The required output consists solely of the lines from the top of the listing through the line containing "pos = jnp.arange(seq, dtype=jnp.float32)", transcribed exactly.

__Given information__:

◇ ◇ ◇ ◇ ◇ ◇ ◇

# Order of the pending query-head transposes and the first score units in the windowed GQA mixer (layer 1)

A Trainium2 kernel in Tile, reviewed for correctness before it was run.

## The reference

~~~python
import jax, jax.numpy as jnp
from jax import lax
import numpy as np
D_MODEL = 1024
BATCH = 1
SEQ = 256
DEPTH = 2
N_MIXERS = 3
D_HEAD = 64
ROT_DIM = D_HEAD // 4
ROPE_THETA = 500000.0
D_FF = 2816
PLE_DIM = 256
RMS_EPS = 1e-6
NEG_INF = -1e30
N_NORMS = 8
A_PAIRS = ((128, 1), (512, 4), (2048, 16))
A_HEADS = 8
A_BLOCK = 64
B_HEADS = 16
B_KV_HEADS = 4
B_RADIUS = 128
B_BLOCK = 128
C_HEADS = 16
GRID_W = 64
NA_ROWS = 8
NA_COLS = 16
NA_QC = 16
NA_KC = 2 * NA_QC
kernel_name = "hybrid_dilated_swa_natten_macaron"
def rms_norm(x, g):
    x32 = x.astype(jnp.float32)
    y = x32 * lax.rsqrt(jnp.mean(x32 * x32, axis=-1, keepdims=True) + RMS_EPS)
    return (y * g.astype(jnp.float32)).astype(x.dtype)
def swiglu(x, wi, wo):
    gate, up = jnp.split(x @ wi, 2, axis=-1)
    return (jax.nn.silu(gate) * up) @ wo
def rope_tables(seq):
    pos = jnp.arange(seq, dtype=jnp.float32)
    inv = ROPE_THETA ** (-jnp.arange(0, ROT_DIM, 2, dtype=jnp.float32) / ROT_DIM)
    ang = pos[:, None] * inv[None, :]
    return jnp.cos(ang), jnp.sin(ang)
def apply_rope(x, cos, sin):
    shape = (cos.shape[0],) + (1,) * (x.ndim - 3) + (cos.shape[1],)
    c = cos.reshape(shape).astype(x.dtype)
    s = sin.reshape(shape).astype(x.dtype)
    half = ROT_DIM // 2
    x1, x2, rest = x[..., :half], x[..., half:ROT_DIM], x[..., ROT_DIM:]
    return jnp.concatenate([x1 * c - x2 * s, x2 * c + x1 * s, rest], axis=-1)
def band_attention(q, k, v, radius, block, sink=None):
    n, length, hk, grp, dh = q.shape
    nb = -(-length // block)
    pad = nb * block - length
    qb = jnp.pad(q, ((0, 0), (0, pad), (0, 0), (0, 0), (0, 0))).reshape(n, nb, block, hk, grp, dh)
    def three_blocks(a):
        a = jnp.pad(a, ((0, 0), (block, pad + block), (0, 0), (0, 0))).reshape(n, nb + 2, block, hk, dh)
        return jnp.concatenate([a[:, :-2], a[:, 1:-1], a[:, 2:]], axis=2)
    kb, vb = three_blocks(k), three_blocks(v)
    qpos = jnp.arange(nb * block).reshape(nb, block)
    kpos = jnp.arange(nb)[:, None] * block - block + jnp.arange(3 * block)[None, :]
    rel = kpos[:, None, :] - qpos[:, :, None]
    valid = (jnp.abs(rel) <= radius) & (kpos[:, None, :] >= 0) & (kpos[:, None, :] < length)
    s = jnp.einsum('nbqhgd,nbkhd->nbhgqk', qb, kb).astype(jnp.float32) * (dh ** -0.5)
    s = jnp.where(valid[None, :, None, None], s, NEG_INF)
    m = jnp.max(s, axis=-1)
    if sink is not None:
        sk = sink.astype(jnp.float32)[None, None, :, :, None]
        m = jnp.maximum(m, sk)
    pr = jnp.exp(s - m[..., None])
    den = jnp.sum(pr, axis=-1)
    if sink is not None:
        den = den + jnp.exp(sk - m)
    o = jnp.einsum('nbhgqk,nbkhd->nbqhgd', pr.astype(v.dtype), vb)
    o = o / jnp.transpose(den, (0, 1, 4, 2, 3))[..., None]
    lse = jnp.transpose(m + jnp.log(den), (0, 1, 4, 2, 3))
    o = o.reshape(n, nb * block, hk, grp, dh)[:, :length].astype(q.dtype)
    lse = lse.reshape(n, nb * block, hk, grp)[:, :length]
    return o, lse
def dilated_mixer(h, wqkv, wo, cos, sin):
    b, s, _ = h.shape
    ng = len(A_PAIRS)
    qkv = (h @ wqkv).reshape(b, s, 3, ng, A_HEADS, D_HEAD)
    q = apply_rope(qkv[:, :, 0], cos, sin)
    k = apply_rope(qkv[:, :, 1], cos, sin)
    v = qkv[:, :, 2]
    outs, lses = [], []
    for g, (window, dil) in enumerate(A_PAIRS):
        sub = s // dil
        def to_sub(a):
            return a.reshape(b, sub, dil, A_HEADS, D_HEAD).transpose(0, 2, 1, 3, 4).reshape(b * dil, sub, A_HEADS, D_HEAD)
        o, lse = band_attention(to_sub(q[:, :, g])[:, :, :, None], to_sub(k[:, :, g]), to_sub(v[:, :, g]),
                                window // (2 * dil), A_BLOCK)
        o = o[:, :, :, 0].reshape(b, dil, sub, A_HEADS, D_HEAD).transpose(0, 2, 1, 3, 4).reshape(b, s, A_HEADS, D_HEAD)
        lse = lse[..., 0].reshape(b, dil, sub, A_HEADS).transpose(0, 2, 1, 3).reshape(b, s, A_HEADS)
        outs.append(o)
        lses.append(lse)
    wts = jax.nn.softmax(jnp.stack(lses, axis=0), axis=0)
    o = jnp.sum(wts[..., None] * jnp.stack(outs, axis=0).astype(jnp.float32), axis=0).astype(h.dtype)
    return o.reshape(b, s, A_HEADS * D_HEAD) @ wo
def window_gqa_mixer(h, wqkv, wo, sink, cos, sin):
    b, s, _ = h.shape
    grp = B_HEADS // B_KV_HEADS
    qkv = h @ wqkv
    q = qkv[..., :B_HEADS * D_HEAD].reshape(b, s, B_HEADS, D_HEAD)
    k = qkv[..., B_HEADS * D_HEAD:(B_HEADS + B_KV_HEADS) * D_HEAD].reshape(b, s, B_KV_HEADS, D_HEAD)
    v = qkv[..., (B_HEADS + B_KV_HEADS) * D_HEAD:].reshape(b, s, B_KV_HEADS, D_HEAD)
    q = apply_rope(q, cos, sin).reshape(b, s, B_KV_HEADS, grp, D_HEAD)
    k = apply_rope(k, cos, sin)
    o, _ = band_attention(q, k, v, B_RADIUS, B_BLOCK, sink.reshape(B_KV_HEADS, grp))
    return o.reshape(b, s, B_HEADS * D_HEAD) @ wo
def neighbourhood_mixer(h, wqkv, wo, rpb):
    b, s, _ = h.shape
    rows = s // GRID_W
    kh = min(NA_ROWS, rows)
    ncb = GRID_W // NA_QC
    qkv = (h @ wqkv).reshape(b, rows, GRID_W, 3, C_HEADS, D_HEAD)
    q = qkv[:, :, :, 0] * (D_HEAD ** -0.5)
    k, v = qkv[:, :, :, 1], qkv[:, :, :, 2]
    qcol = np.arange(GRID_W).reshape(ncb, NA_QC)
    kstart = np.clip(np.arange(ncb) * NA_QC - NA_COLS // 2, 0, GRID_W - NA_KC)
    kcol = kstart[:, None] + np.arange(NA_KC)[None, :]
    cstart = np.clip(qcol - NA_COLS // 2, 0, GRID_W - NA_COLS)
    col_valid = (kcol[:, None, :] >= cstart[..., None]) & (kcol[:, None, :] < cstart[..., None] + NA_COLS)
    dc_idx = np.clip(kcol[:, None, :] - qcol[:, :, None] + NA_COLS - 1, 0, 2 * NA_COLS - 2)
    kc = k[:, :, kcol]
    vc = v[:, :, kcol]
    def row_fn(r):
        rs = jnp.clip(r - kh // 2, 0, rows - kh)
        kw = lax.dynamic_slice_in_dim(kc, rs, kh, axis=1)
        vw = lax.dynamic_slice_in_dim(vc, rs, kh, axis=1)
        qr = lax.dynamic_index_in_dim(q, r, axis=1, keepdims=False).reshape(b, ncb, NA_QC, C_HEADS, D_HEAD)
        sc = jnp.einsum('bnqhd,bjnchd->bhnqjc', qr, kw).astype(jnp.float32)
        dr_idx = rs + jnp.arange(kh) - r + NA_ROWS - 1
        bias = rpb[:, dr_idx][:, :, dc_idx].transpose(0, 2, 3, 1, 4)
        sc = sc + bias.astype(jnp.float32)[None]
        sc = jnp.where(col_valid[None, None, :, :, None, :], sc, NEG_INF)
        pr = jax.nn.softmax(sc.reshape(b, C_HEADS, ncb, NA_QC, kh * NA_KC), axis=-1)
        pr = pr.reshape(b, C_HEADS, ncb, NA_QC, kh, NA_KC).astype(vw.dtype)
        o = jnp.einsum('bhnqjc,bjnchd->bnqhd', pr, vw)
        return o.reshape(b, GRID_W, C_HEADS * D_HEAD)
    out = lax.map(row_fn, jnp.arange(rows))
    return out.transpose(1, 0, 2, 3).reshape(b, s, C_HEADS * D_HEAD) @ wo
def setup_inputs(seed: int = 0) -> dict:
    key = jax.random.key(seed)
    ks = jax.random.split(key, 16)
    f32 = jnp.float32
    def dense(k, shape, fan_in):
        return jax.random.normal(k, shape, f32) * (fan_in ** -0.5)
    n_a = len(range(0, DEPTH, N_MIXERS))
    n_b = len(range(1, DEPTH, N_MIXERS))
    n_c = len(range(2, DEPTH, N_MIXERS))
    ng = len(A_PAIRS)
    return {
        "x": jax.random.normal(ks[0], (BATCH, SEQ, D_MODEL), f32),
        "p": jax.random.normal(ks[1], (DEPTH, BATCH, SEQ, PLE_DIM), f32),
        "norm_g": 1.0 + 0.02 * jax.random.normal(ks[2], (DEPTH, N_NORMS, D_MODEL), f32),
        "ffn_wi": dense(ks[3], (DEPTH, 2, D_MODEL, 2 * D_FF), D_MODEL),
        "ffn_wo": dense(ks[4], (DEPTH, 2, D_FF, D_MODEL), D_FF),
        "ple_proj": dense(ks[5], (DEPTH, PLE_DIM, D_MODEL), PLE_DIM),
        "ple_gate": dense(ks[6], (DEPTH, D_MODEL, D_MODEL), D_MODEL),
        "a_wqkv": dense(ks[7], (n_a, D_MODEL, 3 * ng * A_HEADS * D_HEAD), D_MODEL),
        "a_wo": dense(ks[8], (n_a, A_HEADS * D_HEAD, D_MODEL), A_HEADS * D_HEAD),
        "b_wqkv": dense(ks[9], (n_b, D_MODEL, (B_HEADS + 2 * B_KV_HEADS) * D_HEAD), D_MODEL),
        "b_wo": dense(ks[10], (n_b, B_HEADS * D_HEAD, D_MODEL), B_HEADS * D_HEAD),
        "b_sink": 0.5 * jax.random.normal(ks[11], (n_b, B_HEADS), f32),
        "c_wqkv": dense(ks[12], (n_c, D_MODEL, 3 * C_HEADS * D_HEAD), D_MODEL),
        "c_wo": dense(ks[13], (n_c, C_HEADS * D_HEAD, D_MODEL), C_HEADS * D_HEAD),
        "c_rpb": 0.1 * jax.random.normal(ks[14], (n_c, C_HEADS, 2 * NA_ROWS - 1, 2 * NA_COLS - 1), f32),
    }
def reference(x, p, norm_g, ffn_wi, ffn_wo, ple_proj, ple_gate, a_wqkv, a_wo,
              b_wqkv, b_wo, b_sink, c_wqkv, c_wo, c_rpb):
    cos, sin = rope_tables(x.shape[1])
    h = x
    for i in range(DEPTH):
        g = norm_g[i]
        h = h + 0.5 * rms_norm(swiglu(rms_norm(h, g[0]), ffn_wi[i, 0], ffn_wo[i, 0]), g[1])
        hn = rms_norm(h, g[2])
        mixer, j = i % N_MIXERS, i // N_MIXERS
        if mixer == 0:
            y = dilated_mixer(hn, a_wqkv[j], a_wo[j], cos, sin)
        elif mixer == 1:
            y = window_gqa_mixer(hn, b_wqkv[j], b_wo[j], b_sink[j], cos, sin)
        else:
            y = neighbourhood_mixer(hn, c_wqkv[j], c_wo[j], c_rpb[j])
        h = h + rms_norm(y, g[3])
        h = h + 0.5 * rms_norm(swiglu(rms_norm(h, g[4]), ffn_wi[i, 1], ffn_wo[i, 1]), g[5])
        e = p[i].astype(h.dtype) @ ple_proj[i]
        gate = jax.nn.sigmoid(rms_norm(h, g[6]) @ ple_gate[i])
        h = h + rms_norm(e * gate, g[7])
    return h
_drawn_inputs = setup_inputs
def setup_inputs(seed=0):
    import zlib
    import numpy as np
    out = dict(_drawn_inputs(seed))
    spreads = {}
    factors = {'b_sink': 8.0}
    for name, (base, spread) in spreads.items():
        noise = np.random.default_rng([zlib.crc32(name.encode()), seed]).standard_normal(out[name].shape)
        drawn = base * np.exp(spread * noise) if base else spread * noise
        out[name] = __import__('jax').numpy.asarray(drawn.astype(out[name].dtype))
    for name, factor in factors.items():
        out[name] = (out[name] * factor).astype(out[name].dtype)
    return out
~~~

◇ ◇ ◇ ◇ ◇ ◇ ◇

__Result for this task__:
# Order of the pending query-head transposes and the first score units in the windowed GQA mixer (layer 1)

A Trainium2 kernel in Tile, reviewed for correctness before it was run.

## The reference

~~~python
import jax, jax.numpy as jnp
from jax import lax
import numpy as np
D_MODEL = 1024
BATCH = 1
SEQ = 256
DEPTH = 2
N_MIXERS = 3
D_HEAD = 64
ROT_DIM = D_HEAD // 4
ROPE_THETA = 500000.0
D_FF = 2816
PLE_DIM = 256
RMS_EPS = 1e-6
NEG_INF = -1e30
N_NORMS = 8
A_PAIRS = ((128, 1), (512, 4), (2048, 16))
A_HEADS = 8
A_BLOCK = 64
B_HEADS = 16
B_KV_HEADS = 4
B_RADIUS = 128
B_BLOCK = 128
C_HEADS = 16
GRID_W = 64
NA_ROWS = 8
NA_COLS = 16
NA_QC = 16
NA_KC = 2 * NA_QC
kernel_name = "hybrid_dilated_swa_natten_macaron"
def rms_norm(x, g):
    x32 = x.astype(jnp.float32)
    y = x32 * lax.rsqrt(jnp.mean(x32 * x32, axis=-1, keepdims=True) + RMS_EPS)
    return (y * g.astype(jnp.float32)).astype(x.dtype)
def swiglu(x, wi, wo):
    gate, up = jnp.split(x @ wi, 2, axis=-1)
    return (jax.nn.silu(gate) * up) @ wo
def rope_tables(seq):
    pos = jnp.arange(seq, dtype=jnp.float32)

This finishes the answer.